Try it:
Restate all entries exactly.

[Input material]

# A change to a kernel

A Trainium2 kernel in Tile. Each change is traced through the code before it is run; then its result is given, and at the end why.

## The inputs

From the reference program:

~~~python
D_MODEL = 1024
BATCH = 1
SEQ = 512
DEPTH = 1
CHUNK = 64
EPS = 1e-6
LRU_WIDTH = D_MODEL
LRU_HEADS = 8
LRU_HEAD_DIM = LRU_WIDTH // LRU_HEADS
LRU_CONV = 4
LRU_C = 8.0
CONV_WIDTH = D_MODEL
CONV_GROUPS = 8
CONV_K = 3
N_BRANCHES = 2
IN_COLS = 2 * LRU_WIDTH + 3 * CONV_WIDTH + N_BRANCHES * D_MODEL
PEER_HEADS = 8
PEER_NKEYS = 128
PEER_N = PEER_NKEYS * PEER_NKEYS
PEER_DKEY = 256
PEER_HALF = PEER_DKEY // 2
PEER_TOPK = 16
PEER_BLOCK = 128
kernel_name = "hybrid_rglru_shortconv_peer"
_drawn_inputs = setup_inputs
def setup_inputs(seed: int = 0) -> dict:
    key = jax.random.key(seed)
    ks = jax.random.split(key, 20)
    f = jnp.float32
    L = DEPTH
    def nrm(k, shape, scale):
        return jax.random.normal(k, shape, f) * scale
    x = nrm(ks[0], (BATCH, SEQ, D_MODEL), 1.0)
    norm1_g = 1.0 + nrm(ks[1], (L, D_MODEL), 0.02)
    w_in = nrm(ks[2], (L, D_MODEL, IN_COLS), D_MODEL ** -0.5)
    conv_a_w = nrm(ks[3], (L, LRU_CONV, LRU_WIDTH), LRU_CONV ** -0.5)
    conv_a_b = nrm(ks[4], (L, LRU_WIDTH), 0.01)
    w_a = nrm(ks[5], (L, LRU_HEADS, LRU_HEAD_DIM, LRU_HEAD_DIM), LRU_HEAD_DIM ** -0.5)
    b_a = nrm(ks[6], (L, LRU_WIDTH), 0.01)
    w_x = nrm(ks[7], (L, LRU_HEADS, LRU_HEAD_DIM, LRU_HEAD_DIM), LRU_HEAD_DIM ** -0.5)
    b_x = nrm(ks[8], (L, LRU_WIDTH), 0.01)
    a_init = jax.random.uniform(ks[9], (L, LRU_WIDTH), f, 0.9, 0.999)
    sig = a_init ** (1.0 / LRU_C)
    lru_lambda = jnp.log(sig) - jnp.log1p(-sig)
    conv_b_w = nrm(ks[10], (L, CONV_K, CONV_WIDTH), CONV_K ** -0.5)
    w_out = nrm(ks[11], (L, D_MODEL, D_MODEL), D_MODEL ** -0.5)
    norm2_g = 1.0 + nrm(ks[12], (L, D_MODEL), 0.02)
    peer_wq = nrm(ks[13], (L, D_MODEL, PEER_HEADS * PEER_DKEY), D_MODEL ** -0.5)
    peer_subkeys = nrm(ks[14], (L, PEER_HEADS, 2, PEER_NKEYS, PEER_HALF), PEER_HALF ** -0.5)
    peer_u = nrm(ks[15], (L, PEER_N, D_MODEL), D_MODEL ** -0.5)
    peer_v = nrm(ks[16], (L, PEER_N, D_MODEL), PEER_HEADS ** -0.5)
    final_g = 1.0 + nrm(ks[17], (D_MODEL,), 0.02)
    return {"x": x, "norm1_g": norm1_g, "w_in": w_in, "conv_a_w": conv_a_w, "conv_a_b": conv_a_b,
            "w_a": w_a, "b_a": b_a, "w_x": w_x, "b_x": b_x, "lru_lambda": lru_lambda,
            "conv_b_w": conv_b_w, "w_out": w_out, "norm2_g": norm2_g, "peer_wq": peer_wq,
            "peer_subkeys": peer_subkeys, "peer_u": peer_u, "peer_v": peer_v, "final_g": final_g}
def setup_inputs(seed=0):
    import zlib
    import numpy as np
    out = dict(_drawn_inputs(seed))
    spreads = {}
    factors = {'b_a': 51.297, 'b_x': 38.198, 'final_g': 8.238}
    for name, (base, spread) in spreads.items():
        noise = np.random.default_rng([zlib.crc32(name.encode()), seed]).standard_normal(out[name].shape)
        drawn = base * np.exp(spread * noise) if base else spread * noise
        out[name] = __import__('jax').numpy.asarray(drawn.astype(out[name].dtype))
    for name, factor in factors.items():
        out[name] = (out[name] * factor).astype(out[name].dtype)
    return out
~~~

[/Input material]

Output for this exercise:
# A change to a kernel

A Trainium2 kernel in Tile. Each change is traced through the code before it is run; then its result is given, and at the end why.

## The inputs

From the reference program:

~~~python
D_MODEL = 1024
BATCH = 1
SEQ = 512
DEPTH = 1
CHUNK = 64
EPS = 1e-6
LRU_WIDTH = D_MODEL
LRU_HEADS = 8
LRU_HEAD_DIM = LRU_WIDTH // LRU_HEADS
LRU_CONV = 4
LRU_C = 8.0
CONV_WIDTH = D_MODEL
CONV_GROUPS = 8
CONV_K = 3
N_BRANCHES = 2
IN_COLS = 2 * LRU_WIDTH + 3 * CONV_WIDTH + N_BRANCHES * D_MODEL
PEER_HEADS = 8
PEER_NKEYS = 128
PEER_N = PEER_NKEYS * PEER_NKEYS
PEER_DKEY = 256
PEER_HALF = PEER_DKEY // 2
PEER_TOPK = 16
PEER_BLOCK = 128
kernel_name = "hybrid_rglru_shortconv_peer"
_drawn_inputs = setup_inputs
def setup_inputs(seed: int = 0) -> dict:
    key = jax.random.key(seed)
    ks = jax.random.split(key, 20)
    f = jnp.float32
    L = DEPTH
    def nrm(k, shape, scale):
        return jax.random.normal(k, shape, f) * scale
    x = nrm(ks[0], (BATCH, SEQ, D_MODEL), 1.0)
    norm1_g = 1.0 + nrm(ks[1], (L, D_MODEL), 0.02)
    w_in = nrm(ks[2], (L, D_MODEL, IN_COLS), D_MODEL ** -0.5)
    conv_a_w = nrm(ks[3], (L, LRU_CONV, LRU_WIDTH), LRU_CONV ** -0.5)
    conv_a_b = nrm(ks[4], (L, LRU_WIDTH), 0.01)
    w_a = nrm(ks[5], (L, LRU_HEADS, LRU_HEAD_DIM, LRU_HEAD_DIM), LRU_HEAD_DIM ** -0.5)
    b_a = nrm(ks[6], (L, LRU_WIDTH), 0.01)
    w_x = nrm(ks[7], (L, LRU_HEADS, LRU_HEAD_DIM, LRU_HEAD_DIM), LRU_HEAD_DIM ** -0.5)
    b_x = nrm(ks[8], (L, LRU_WIDTH), 0.01)
    a_init = jax.random.uniform(ks[9], (L, LRU_WIDTH), f, 0.9, 0.999)
    sig = a_init ** (1.0 / LRU_C)
    lru_lambda = jnp.log(sig) - jnp.log1p(-sig)
    conv_b_w = nrm(ks[10], (L, CONV_K, CONV_WIDTH), CONV_K ** -0.5)
    w_out = nrm(ks[11], (L, D_MODEL, D_MODEL), D_MODEL ** -0.5)
    norm2_g = 1.0 + nrm(ks[12], (L, D_MODEL), 0.02)
    peer_wq = nrm(ks[13], (L, D_MODEL, PEER_HEADS * PEER_DKEY), D_MODEL ** -0.5)
    peer_subkeys = nrm(ks[14], (L, PEER_HEADS, 2, PEER_NKEYS, PEER_HALF), PEER_HALF ** -0.5)
    peer_u = nrm(ks[15], (L, PEER_N, D_MODEL), D_MODEL ** -0.5)
    peer_v = nrm(ks[16], (L, PEER_N, D_MODEL), PEER_HEADS ** -0.5)
    final_g = 1.0 + nrm(ks[17], (D_MODEL,), 0.02)
    return {"x": x, "norm1_g": norm1_g, "w_in": w_in, "conv_a_w": conv_a_w, "conv_a_b": conv_a_b,
            "w_a": w_a, "b_a": b_a, "w_x": w_x, "b_x": b_x, "lru_lambda": lru_lambda,
            "conv_b_w": conv_b_w, "w_out": w_out, "norm2_g": norm2_g, "peer_wq": peer_wq,
            "peer_subkeys": peer_subkeys, "peer_u": peer_u, "peer_v": peer_v, "final_g": final_g}
def setup_inputs(seed=0):
    import zlib
    import numpy as np
    out = dict(_drawn_inputs(seed))
    spreads = {}
    factors = {'b_a': 51.297, 'b_x': 38.198, 'final_g': 8.238}
    for name, (base, spread) in spreads.items():
        noise = np.random.default_rng([zlib.crc32(name.encode()), seed]).standard_normal(out[name].shape)
        drawn = base * np.exp(spread * noise) if base else spread * noise
        out[name] = __import__('jax').numpy.asarray(drawn.astype(out[name].dtype))
    for name, factor in factors.items():
        out[name] = (out[name] * factor).astype(out[name].dtype)
    return out
~~~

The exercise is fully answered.